===== PROVIDED RECORDS =====

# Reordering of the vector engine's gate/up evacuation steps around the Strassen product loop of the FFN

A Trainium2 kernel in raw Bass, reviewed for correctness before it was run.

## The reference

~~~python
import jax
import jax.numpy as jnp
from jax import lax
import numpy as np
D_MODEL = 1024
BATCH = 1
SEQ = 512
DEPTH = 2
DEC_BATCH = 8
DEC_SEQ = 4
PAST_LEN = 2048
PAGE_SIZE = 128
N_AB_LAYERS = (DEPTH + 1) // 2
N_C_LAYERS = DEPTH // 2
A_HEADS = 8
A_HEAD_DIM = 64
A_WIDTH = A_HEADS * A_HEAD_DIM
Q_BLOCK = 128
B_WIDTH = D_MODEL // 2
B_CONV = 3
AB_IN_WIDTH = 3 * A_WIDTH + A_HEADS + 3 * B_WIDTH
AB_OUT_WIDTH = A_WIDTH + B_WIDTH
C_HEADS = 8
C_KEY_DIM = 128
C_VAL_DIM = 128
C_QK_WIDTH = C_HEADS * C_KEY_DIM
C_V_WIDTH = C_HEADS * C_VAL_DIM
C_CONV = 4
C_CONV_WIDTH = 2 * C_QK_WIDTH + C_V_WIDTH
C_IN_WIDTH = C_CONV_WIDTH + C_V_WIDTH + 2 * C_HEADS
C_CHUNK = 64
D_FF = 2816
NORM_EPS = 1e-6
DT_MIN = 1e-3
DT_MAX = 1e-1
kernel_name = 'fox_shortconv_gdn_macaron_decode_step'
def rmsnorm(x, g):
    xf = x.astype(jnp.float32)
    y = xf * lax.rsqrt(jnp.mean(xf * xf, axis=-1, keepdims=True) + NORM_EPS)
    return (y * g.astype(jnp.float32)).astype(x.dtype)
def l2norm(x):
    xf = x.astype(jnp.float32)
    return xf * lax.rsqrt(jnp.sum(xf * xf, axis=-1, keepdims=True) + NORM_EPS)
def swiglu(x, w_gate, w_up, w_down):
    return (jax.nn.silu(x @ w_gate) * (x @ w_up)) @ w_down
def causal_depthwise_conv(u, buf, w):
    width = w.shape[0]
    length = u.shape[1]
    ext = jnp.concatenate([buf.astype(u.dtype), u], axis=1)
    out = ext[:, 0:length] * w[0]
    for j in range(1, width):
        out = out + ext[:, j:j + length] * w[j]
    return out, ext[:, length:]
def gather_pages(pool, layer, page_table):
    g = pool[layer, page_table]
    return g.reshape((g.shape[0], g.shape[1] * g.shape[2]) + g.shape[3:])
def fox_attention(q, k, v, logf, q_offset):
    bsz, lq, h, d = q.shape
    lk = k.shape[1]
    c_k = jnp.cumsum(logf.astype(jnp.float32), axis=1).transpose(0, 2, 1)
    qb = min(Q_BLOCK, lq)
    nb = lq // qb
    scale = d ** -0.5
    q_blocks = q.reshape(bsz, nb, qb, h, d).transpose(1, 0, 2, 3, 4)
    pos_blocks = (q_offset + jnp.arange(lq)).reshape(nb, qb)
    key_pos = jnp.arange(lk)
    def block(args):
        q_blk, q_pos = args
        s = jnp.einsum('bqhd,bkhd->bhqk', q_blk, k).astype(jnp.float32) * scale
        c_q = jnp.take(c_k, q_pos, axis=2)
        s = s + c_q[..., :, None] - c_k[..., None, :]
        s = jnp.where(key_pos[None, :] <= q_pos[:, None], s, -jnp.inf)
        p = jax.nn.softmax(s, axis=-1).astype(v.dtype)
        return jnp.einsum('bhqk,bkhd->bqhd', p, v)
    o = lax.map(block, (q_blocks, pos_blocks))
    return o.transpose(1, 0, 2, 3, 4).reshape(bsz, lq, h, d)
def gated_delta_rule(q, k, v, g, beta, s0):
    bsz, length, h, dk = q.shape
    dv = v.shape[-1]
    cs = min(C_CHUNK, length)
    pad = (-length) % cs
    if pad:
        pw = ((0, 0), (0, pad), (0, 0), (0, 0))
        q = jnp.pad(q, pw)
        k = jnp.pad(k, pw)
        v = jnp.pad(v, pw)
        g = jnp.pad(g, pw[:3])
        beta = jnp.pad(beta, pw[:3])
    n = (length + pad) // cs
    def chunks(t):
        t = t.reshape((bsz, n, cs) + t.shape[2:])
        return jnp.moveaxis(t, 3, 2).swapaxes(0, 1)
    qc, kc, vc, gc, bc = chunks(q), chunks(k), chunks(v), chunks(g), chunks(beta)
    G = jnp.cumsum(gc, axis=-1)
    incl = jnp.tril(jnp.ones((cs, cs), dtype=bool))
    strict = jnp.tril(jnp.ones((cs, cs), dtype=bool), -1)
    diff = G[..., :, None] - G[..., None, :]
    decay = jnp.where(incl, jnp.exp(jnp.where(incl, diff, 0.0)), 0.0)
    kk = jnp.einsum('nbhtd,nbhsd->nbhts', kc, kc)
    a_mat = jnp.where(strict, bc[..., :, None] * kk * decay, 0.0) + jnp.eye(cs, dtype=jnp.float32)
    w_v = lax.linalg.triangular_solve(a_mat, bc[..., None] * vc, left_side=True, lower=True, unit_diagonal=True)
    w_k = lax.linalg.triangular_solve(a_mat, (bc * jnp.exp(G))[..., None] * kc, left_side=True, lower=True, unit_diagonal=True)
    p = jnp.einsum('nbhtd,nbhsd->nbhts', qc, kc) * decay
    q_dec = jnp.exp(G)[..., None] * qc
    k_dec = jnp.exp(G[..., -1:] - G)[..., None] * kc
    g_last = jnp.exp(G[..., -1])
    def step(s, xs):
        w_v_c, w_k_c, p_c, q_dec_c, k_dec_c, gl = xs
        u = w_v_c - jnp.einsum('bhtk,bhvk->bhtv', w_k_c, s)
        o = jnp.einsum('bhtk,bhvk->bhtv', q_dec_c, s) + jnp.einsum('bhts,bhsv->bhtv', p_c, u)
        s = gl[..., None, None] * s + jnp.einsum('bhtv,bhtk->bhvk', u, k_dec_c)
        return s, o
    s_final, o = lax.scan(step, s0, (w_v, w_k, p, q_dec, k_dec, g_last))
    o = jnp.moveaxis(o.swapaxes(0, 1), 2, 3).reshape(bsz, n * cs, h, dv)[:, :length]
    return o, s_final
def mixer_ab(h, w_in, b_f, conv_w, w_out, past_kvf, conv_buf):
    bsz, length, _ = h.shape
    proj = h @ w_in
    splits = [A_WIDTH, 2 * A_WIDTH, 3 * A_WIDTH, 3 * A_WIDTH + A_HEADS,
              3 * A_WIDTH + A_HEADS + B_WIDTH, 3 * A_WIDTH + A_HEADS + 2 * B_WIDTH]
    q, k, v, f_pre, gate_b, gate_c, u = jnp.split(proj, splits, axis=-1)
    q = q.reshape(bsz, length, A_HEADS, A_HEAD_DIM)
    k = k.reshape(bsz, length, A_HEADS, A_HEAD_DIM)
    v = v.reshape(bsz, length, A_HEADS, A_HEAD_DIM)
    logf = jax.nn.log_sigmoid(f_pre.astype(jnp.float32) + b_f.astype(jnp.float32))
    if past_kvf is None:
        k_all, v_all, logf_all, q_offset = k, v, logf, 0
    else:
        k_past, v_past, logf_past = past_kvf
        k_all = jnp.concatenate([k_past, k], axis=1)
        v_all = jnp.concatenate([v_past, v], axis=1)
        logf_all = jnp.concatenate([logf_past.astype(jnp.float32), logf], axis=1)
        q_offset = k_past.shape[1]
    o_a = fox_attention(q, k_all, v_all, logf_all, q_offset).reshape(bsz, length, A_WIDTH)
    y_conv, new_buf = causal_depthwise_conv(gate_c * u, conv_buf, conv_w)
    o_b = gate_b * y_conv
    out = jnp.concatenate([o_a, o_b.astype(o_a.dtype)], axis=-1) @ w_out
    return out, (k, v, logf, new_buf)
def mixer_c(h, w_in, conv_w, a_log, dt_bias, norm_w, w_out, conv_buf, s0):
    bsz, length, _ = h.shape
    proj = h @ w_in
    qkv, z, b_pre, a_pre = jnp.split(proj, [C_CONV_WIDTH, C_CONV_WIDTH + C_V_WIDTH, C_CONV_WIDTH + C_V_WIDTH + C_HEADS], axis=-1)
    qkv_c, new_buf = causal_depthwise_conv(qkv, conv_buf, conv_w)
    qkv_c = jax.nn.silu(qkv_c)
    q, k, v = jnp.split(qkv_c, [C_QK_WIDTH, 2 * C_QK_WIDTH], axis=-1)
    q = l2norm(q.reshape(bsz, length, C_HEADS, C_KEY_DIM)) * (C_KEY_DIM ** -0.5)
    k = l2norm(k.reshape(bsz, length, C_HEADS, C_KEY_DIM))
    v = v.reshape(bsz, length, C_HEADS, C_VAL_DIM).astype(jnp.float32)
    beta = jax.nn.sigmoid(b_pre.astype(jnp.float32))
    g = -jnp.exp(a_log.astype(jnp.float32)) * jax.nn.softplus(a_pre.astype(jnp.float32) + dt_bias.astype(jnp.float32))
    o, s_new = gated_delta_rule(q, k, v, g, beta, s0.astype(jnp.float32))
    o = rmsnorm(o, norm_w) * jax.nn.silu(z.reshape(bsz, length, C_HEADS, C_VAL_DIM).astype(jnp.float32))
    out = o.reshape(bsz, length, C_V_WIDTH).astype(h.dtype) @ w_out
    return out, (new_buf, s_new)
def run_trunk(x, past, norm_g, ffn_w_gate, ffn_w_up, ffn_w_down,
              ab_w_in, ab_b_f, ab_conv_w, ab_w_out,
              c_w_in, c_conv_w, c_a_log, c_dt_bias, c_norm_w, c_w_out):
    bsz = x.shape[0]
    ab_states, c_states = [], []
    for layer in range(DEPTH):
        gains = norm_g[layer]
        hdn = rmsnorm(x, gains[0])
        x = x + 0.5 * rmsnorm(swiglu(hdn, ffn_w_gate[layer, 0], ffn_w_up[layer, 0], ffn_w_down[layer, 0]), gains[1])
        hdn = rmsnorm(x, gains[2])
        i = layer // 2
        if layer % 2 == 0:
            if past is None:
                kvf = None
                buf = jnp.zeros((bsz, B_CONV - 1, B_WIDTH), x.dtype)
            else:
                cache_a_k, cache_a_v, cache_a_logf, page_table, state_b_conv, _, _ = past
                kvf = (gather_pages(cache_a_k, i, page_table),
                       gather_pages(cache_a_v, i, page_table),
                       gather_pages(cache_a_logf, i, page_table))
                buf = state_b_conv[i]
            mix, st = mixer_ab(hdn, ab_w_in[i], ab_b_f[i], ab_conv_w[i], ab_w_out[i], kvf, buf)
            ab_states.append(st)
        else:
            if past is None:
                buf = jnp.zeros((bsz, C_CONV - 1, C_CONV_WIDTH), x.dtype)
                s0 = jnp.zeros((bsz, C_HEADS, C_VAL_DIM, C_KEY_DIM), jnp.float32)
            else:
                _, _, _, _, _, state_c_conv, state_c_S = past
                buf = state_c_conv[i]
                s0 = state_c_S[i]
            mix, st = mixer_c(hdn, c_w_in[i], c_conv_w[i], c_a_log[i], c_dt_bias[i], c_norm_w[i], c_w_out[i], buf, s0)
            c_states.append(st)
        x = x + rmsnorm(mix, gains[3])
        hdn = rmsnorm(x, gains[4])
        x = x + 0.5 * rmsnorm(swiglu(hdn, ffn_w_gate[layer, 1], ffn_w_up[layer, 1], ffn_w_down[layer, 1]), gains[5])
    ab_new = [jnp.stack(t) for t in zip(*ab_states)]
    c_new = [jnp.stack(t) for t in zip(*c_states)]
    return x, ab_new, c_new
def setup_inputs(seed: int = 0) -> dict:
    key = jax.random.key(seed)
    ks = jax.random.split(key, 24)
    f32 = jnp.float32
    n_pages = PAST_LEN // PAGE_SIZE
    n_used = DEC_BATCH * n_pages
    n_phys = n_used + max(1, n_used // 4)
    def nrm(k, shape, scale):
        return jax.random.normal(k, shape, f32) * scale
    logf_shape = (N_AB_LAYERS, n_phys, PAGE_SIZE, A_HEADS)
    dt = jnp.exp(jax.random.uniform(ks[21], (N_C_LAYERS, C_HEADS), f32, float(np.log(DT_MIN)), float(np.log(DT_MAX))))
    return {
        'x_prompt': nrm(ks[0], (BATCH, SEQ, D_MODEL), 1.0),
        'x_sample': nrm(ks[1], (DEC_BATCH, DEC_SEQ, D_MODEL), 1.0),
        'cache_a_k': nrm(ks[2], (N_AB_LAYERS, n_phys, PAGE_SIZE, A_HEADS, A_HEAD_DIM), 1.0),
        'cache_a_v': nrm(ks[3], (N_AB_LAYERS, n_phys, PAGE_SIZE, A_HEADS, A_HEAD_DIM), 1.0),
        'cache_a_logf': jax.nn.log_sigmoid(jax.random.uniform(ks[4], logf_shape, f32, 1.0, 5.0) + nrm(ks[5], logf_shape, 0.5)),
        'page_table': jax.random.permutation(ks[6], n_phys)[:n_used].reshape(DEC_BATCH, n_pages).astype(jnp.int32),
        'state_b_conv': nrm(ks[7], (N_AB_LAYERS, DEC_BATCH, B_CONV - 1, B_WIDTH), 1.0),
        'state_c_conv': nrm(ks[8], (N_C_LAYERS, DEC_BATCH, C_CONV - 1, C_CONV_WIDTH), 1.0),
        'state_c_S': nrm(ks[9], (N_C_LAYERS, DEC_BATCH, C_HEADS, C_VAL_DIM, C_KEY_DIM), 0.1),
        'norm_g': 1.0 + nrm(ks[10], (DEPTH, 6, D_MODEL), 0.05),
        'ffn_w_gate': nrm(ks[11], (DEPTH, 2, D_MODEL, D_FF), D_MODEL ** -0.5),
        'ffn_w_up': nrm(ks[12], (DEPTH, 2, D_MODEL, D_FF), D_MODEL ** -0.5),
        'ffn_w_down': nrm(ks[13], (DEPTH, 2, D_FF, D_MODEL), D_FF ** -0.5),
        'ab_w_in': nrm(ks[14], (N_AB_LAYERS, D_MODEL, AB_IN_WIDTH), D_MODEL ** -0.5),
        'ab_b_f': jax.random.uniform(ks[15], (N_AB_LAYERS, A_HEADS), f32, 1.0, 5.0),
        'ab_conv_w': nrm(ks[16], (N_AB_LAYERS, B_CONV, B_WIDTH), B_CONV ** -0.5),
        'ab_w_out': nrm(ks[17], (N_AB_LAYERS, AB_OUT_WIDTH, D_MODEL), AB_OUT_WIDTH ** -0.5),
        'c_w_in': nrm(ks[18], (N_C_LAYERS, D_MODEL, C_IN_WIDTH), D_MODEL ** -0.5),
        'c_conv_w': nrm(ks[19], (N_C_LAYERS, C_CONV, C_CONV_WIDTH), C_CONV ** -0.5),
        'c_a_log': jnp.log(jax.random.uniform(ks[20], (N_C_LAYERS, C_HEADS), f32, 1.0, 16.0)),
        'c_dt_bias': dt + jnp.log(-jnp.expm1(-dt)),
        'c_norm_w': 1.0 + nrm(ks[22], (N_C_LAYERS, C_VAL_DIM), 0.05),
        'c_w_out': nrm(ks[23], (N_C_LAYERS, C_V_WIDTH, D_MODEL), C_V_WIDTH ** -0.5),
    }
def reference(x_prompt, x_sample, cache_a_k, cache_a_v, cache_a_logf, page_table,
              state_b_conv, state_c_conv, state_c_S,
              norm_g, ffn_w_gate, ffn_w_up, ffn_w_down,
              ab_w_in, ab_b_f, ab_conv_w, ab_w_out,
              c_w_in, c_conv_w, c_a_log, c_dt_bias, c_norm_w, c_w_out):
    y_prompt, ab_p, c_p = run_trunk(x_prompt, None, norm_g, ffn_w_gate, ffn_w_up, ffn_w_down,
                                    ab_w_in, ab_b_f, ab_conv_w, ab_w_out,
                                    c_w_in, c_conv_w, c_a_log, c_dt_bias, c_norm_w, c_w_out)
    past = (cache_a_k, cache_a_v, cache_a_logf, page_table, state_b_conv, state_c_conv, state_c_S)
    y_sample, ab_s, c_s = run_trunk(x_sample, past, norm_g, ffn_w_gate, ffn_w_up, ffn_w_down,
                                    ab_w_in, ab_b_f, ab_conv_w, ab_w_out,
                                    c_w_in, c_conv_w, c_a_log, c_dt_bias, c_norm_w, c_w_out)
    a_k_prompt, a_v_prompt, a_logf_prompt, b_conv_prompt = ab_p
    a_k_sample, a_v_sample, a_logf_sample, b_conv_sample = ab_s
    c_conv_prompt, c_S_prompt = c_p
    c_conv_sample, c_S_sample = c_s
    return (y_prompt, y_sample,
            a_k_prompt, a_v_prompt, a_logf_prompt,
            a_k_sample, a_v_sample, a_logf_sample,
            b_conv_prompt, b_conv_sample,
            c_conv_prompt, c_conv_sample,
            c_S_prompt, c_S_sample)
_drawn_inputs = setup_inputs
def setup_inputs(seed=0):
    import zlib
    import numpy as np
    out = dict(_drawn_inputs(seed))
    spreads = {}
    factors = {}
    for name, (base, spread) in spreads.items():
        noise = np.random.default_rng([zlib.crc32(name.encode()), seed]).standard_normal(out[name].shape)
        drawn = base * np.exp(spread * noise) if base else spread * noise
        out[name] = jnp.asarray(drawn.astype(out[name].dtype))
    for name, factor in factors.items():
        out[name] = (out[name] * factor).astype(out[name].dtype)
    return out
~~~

=====

[TASK INSTRUCTIONS]:
Every line above that carries the string "bhqk" should be copied.

[RESPONSE TO THE TASK]:
        s = jnp.einsum('bqhd,bkhd->bhqk', q_blk, k).astype(jnp.float32) * scale
        return jnp.einsum('bhqk,bkhd->bqhd', p, v)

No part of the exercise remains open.